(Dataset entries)
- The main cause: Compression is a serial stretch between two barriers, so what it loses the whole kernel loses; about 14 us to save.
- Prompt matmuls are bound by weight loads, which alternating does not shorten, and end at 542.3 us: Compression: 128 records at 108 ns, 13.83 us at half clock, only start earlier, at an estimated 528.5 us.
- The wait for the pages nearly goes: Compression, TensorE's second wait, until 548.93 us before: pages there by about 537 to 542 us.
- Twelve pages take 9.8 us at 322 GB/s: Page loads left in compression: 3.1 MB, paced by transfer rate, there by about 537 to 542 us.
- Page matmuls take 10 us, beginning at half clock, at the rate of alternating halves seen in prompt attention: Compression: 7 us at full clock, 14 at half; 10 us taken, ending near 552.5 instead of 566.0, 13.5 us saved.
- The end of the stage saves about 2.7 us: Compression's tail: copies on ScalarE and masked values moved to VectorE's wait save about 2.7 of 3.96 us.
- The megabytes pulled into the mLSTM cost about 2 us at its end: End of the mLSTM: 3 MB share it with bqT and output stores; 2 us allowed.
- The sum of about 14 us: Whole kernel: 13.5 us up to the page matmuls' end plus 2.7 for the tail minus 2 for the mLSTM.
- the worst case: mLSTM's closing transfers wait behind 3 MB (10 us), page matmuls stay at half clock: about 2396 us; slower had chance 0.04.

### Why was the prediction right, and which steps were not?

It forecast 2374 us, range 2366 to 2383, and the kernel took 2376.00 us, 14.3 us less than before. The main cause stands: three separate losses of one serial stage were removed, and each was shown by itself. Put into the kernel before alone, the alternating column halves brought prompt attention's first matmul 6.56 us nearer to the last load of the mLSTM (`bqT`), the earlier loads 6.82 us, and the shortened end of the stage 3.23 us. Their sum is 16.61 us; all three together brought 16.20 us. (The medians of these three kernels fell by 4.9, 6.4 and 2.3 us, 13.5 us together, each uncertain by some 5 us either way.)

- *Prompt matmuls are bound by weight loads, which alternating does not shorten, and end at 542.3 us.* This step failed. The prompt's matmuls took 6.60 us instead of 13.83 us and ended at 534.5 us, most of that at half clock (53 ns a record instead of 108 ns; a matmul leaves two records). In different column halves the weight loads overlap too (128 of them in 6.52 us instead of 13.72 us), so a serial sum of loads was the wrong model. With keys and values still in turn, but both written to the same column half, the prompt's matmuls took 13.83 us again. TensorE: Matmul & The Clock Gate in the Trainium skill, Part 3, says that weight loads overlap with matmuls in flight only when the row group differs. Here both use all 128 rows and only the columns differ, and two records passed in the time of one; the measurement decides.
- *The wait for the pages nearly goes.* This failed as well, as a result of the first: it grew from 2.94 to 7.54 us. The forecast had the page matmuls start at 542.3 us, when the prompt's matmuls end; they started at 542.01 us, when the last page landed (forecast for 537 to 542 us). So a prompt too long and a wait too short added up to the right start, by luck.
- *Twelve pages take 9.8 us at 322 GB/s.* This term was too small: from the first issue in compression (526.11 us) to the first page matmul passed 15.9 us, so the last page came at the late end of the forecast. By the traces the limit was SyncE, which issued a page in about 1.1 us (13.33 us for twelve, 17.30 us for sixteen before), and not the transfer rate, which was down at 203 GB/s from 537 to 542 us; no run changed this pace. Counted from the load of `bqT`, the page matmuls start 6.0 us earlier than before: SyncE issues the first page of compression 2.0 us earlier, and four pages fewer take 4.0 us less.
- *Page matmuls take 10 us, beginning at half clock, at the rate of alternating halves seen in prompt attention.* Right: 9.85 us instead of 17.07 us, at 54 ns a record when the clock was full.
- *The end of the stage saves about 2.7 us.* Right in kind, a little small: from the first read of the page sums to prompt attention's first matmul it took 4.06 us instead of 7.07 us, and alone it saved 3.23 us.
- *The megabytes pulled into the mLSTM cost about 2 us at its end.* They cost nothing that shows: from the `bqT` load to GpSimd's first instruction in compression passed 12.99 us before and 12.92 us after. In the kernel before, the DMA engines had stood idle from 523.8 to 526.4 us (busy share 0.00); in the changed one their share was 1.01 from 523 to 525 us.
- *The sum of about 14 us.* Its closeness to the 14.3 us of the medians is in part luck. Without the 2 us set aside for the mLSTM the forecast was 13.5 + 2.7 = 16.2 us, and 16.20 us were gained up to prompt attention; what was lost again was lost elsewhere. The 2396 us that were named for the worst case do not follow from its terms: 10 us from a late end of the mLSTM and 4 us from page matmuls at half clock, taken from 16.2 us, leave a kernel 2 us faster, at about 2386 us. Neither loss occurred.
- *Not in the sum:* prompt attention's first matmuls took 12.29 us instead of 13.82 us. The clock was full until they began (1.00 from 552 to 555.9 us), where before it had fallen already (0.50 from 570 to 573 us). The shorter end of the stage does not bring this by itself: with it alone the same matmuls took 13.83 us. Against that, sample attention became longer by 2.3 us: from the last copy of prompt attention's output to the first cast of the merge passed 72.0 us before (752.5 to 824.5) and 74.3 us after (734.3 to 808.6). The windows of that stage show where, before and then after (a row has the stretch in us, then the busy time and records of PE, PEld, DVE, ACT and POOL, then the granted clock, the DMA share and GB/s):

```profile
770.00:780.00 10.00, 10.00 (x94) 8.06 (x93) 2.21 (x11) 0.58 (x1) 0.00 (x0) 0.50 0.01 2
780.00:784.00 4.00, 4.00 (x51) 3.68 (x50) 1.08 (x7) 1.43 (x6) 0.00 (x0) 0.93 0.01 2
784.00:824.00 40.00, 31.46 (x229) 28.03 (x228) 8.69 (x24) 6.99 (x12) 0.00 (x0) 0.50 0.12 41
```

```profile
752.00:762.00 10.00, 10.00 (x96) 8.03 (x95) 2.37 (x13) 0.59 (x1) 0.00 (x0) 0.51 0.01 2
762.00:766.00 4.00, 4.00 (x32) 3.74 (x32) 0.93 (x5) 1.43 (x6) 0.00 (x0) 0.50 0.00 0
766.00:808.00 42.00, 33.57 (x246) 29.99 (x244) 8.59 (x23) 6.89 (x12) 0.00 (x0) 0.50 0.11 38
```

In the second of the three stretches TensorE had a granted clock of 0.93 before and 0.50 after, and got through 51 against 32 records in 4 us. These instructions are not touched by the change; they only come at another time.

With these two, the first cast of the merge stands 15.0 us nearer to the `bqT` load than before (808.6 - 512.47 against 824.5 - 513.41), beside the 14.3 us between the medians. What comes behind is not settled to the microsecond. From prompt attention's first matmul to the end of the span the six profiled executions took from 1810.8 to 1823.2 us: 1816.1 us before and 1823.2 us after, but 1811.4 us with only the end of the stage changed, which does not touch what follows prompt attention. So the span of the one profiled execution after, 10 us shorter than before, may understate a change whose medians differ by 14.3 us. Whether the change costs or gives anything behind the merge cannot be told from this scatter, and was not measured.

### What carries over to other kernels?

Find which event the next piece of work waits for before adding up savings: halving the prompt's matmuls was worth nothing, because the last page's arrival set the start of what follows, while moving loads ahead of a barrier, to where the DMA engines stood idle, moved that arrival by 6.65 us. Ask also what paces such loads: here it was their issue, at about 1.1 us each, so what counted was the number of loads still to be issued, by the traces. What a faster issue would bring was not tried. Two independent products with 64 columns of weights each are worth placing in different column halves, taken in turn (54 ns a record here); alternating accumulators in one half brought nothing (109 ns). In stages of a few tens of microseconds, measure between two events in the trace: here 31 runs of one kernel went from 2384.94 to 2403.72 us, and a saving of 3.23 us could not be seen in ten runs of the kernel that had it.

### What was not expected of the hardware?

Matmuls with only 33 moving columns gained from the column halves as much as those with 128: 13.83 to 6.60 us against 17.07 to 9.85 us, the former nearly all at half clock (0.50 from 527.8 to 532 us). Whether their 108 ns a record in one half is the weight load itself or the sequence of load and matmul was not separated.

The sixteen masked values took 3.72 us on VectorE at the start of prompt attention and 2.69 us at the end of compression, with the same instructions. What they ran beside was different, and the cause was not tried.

PROBLEM DETAILS: Reproduce exactly, please, only the lines from the start of the data above to the line that contains "- The end of", with both ends kept.

SOLUTION:
- The main cause: Compression is a serial stretch between two barriers, so what it loses the whole kernel loses; about 14 us to save.
- Prompt matmuls are bound by weight loads, which alternating does not shorten, and end at 542.3 us: Compression: 128 records at 108 ns, 13.83 us at half clock, only start earlier, at an estimated 528.5 us.
- The wait for the pages nearly goes: Compression, TensorE's second wait, until 548.93 us before: pages there by about 537 to 542 us.
- Twelve pages take 9.8 us at 322 GB/s: Page loads left in compression: 3.1 MB, paced by transfer rate, there by about 537 to 542 us.
- Page matmuls take 10 us, beginning at half clock, at the rate of alternating halves seen in prompt attention: Compression: 7 us at full clock, 14 at half; 10 us taken, ending near 552.5 instead of 566.0, 13.5 us saved.
- The end of the stage saves about 2.7 us: Compression's tail: copies on ScalarE and masked values moved to VectorE's wait save about 2.7 of 3.96 us.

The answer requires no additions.